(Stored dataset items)
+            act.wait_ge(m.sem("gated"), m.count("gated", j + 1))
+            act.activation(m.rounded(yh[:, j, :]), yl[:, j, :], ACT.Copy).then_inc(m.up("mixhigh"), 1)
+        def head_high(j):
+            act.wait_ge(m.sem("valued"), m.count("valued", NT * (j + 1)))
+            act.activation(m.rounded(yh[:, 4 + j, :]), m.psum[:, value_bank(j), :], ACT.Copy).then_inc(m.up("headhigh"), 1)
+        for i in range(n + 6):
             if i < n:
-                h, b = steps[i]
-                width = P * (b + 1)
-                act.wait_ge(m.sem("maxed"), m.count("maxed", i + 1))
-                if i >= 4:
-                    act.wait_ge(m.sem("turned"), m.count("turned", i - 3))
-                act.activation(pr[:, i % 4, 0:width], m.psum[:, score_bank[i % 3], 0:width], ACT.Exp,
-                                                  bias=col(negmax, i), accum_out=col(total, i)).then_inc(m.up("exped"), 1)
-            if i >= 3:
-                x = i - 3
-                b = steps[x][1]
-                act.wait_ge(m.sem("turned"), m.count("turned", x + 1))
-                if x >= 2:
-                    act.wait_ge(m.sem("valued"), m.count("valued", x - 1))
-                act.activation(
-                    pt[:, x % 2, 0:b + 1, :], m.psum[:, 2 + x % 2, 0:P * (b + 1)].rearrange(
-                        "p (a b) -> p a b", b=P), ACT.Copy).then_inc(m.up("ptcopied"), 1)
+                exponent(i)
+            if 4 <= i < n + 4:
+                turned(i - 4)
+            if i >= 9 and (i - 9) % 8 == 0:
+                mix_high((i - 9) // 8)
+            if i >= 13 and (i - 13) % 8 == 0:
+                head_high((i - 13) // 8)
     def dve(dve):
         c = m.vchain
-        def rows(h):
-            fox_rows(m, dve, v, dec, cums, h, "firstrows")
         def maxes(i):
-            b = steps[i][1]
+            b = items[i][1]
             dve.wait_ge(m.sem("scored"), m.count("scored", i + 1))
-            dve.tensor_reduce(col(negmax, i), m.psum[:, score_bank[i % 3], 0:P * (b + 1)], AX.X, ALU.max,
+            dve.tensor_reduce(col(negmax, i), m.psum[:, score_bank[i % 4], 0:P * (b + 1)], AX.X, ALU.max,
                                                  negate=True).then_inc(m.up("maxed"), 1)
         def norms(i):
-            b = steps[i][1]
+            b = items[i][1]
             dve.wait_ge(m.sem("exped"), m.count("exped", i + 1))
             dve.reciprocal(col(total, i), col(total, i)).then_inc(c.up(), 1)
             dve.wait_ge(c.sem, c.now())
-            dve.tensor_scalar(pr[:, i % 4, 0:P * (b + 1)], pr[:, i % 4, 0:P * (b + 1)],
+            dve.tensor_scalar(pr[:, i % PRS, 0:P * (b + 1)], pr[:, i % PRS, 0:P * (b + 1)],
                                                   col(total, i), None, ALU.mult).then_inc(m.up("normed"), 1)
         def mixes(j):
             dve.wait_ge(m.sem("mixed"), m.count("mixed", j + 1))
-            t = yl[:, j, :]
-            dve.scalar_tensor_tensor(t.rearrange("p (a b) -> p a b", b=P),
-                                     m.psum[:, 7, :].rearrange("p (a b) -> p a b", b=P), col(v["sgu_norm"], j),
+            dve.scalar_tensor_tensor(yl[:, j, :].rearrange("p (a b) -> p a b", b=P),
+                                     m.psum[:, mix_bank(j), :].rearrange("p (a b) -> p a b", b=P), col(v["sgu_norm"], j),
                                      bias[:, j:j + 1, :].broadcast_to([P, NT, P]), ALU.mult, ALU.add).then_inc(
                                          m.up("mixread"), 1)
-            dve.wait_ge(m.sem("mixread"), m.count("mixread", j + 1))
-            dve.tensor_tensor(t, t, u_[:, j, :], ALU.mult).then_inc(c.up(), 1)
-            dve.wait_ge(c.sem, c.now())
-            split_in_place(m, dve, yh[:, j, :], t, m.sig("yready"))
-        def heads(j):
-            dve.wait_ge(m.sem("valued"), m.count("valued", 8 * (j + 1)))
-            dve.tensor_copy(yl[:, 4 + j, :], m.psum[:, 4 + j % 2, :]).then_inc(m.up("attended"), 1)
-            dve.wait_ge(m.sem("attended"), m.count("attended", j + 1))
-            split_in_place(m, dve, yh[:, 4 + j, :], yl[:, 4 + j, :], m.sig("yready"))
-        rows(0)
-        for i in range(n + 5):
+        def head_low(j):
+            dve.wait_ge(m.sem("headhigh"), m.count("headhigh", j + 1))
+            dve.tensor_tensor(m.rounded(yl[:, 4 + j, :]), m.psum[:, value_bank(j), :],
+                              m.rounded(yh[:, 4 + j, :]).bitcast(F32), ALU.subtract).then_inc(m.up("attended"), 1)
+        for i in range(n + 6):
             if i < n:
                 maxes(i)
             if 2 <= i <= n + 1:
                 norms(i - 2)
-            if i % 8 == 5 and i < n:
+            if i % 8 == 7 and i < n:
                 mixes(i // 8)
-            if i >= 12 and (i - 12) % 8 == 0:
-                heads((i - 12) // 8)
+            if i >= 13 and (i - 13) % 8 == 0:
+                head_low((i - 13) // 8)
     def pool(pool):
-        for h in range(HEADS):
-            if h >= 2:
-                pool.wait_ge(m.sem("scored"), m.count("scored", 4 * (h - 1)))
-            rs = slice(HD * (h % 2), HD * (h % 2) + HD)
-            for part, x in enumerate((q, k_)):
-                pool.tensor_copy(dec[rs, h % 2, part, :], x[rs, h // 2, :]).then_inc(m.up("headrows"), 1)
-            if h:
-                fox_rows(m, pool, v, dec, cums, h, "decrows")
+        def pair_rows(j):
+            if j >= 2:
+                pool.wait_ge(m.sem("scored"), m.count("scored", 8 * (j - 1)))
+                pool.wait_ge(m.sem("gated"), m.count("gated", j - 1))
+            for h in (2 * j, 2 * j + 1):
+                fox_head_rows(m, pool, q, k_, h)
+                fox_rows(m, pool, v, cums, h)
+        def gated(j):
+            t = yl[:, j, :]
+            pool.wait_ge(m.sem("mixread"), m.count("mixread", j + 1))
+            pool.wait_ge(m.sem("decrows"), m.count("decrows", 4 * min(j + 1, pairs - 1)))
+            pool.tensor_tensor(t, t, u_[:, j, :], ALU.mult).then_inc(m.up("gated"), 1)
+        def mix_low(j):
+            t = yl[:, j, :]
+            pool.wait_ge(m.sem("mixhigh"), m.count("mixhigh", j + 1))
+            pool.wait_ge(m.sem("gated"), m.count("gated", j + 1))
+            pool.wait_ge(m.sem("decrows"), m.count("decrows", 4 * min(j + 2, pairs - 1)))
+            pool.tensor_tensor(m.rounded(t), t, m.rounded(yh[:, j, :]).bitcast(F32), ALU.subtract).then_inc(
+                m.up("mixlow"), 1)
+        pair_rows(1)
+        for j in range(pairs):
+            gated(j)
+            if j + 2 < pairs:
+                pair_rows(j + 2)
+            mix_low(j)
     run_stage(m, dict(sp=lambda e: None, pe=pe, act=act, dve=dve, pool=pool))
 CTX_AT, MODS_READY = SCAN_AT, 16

Task brief
Reproduce each entry from the records above, character for character.

Final answer
+            act.wait_ge(m.sem("gated"), m.count("gated", j + 1))
+            act.activation(m.rounded(yh[:, j, :]), yl[:, j, :], ACT.Copy).then_inc(m.up("mixhigh"), 1)
+        def head_high(j):
+            act.wait_ge(m.sem("valued"), m.count("valued", NT * (j + 1)))
+            act.activation(m.rounded(yh[:, 4 + j, :]), m.psum[:, value_bank(j), :], ACT.Copy).then_inc(m.up("headhigh"), 1)
+        for i in range(n + 6):
             if i < n:
-                h, b = steps[i]
-                width = P * (b + 1)
-                act.wait_ge(m.sem("maxed"), m.count("maxed", i + 1))
-                if i >= 4:
-                    act.wait_ge(m.sem("turned"), m.count("turned", i - 3))
-                act.activation(pr[:, i % 4, 0:width], m.psum[:, score_bank[i % 3], 0:width], ACT.Exp,
-                                                  bias=col(negmax, i), accum_out=col(total, i)).then_inc(m.up("exped"), 1)
-            if i >= 3:
-                x = i - 3
-                b = steps[x][1]
-                act.wait_ge(m.sem("turned"), m.count("turned", x + 1))
-                if x >= 2:
-                    act.wait_ge(m.sem("valued"), m.count("valued", x - 1))
-                act.activation(
-                    pt[:, x % 2, 0:b + 1, :], m.psum[:, 2 + x % 2, 0:P * (b + 1)].rearrange(
-                        "p (a b) -> p a b", b=P), ACT.Copy).then_inc(m.up("ptcopied"), 1)
+                exponent(i)
+            if 4 <= i < n + 4:
+                turned(i - 4)
+            if i >= 9 and (i - 9) % 8 == 0:
+                mix_high((i - 9) // 8)
+            if i >= 13 and (i - 13) % 8 == 0:
+                head_high((i - 13) // 8)
     def dve(dve):
         c = m.vchain
-        def rows(h):
-            fox_rows(m, dve, v, dec, cums, h, "firstrows")
         def maxes(i):
-            b = steps[i][1]
+            b = items[i][1]
             dve.wait_ge(m.sem("scored"), m.count("scored", i + 1))
-            dve.tensor_reduce(col(negmax, i), m.psum[:, score_bank[i % 3], 0:P * (b + 1)], AX.X, ALU.max,
+            dve.tensor_reduce(col(negmax, i), m.psum[:, score_bank[i % 4], 0:P * (b + 1)], AX.X, ALU.max,
                                                  negate=True).then_inc(m.up("maxed"), 1)
         def norms(i):
-            b = steps[i][1]
+            b = items[i][1]
             dve.wait_ge(m.sem("exped"), m.count("exped", i + 1))
             dve.reciprocal(col(total, i), col(total, i)).then_inc(c.up(), 1)
             dve.wait_ge(c.sem, c.now())
-            dve.tensor_scalar(pr[:, i % 4, 0:P * (b + 1)], pr[:, i % 4, 0:P * (b + 1)],
+            dve.tensor_scalar(pr[:, i % PRS, 0:P * (b + 1)], pr[:, i % PRS, 0:P * (b + 1)],
                                                   col(total, i), None, ALU.mult).then_inc(m.up("normed"), 1)
         def mixes(j):
             dve.wait_ge(m.sem("mixed"), m.count("mixed", j + 1))
-            t = yl[:, j, :]
-            dve.scalar_tensor_tensor(t.rearrange("p (a b) -> p a b", b=P),
-                                     m.psum[:, 7, :].rearrange("p (a b) -> p a b", b=P), col(v["sgu_norm"], j),
+            dve.scalar_tensor_tensor(yl[:, j, :].rearrange("p (a b) -> p a b", b=P),
+                                     m.psum[:, mix_bank(j), :].rearrange("p (a b) -> p a b", b=P), col(v["sgu_norm"], j),
                                      bias[:, j:j + 1, :].broadcast_to([P, NT, P]), ALU.mult, ALU.add).then_inc(
                                          m.up("mixread"), 1)
-            dve.wait_ge(m.sem("mixread"), m.count("mixread", j + 1))
-            dve.tensor_tensor(t, t, u_[:, j, :], ALU.mult).then_inc(c.up(), 1)
-            dve.wait_ge(c.sem, c.now())
-            split_in_place(m, dve, yh[:, j, :], t, m.sig("yready"))
-        def heads(j):
-            dve.wait_ge(m.sem("valued"), m.count("valued", 8 * (j + 1)))
-            dve.tensor_copy(yl[:, 4 + j, :], m.psum[:, 4 + j % 2, :]).then_inc(m.up("attended"), 1)
-            dve.wait_ge(m.sem("attended"), m.count("attended", j + 1))
-            split_in_place(m, dve, yh[:, 4 + j, :], yl[:, 4 + j, :], m.sig("yready"))
-        rows(0)
-        for i in range(n + 5):
+        def head_low(j):
+            dve.wait_ge(m.sem("headhigh"), m.count("headhigh", j + 1))
+            dve.tensor_tensor(m.rounded(yl[:, 4 + j, :]), m.psum[:, value_bank(j), :],
+                              m.rounded(yh[:, 4 + j, :]).bitcast(F32), ALU.subtract).then_inc(m.up("attended"), 1)
+        for i in range(n + 6):
             if i < n:
                 maxes(i)
             if 2 <= i <= n + 1:
                 norms(i - 2)
-            if i % 8 == 5 and i < n:
+            if i % 8 == 7 and i < n:
                 mixes(i // 8)
-            if i >= 12 and (i - 12) % 8 == 0:
-                heads((i - 12) // 8)
+            if i >= 13 and (i - 13) % 8 == 0:
+                head_low((i - 13) // 8)
     def pool(pool):
-        for h in range(HEADS):
-            if h >= 2:
-                pool.wait_ge(m.sem("scored"), m.count("scored", 4 * (h - 1)))
-            rs = slice(HD * (h % 2), HD * (h % 2) + HD)
-            for part, x in enumerate((q, k_)):
-                pool.tensor_copy(dec[rs, h % 2, part, :], x[rs, h // 2, :]).then_inc(m.up("headrows"), 1)
-            if h:
-                fox_rows(m, pool, v, dec, cums, h, "decrows")
+        def pair_rows(j):
+            if j >= 2:
+                pool.wait_ge(m.sem("scored"), m.count("scored", 8 * (j - 1)))
+                pool.wait_ge(m.sem("gated"), m.count("gated", j - 1))
+            for h in (2 * j, 2 * j + 1):
+                fox_head_rows(m, pool, q, k_, h)
+                fox_rows(m, pool, v, cums, h)
+        def gated(j):
+            t = yl[:, j, :]
+            pool.wait_ge(m.sem("mixread"), m.count("mixread", j + 1))
+            pool.wait_ge(m.sem("decrows"), m.count("decrows", 4 * min(j + 1, pairs - 1)))
+            pool.tensor_tensor(t, t, u_[:, j, :], ALU.mult).then_inc(m.up("gated"), 1)
+        def mix_low(j):
+            t = yl[:, j, :]
+            pool.wait_ge(m.sem("mixhigh"), m.count("mixhigh", j + 1))
+            pool.wait_ge(m.sem("gated"), m.count("gated", j + 1))
+            pool.wait_ge(m.sem("decrows"), m.count("decrows", 4 * min(j + 2, pairs - 1)))
+            pool.tensor_tensor(m.rounded(t), t, m.rounded(yh[:, j, :]).bitcast(F32), ALU.subtract).then_inc(
+                m.up("mixlow"), 1)
+        pair_rows(1)
+        for j in range(pairs):
+            gated(j)
+            if j + 2 < pairs:
+                pair_rows(j + 2)
+            mix_low(j)
     run_stage(m, dict(sp=lambda e: None, pe=pe, act=act, dve=dve, pool=pool))
 CTX_AT, MODS_READY = SCAN_AT, 16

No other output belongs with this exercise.